● **TASK PROMPT**: Copy each line below in which the string "read" occurs.
[[ LISTED RECORDS open ]]
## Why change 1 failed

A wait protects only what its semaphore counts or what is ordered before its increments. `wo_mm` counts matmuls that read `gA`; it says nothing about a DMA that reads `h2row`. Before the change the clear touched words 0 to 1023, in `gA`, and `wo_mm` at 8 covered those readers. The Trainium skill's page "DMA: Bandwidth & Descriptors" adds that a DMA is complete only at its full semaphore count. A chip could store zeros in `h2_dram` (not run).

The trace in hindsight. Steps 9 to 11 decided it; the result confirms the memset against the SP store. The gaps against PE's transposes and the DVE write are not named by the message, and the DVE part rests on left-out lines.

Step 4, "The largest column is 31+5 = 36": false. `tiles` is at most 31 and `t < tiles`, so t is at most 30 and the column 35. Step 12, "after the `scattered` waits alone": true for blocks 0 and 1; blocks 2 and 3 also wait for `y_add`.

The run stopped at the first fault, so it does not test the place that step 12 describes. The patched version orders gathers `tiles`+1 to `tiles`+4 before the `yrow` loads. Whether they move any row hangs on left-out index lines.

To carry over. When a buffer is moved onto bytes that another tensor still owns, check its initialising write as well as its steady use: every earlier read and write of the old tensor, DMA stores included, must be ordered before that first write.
[[ LISTED RECORDS closed ]]
● **EXERCISE RESPONSE**:
A wait protects only what its semaphore counts or what is ordered before its increments. `wo_mm` counts matmuls that read `gA`; it says nothing about a DMA that reads `h2row`. Before the change the clear touched words 0 to 1023, in `gA`, and `wo_mm` at 8 covered those readers. The Trainium skill's page "DMA: Bandwidth & Descriptors" adds that a DMA is complete only at its full semaphore count. A chip could store zeros in `h2_dram` (not run).
To carry over. When a buffer is moved onto bytes that another tensor still owns, check its initialising write as well as its steady use: every earlier read and write of the old tensor, DMA stores included, must be ordered before that first write.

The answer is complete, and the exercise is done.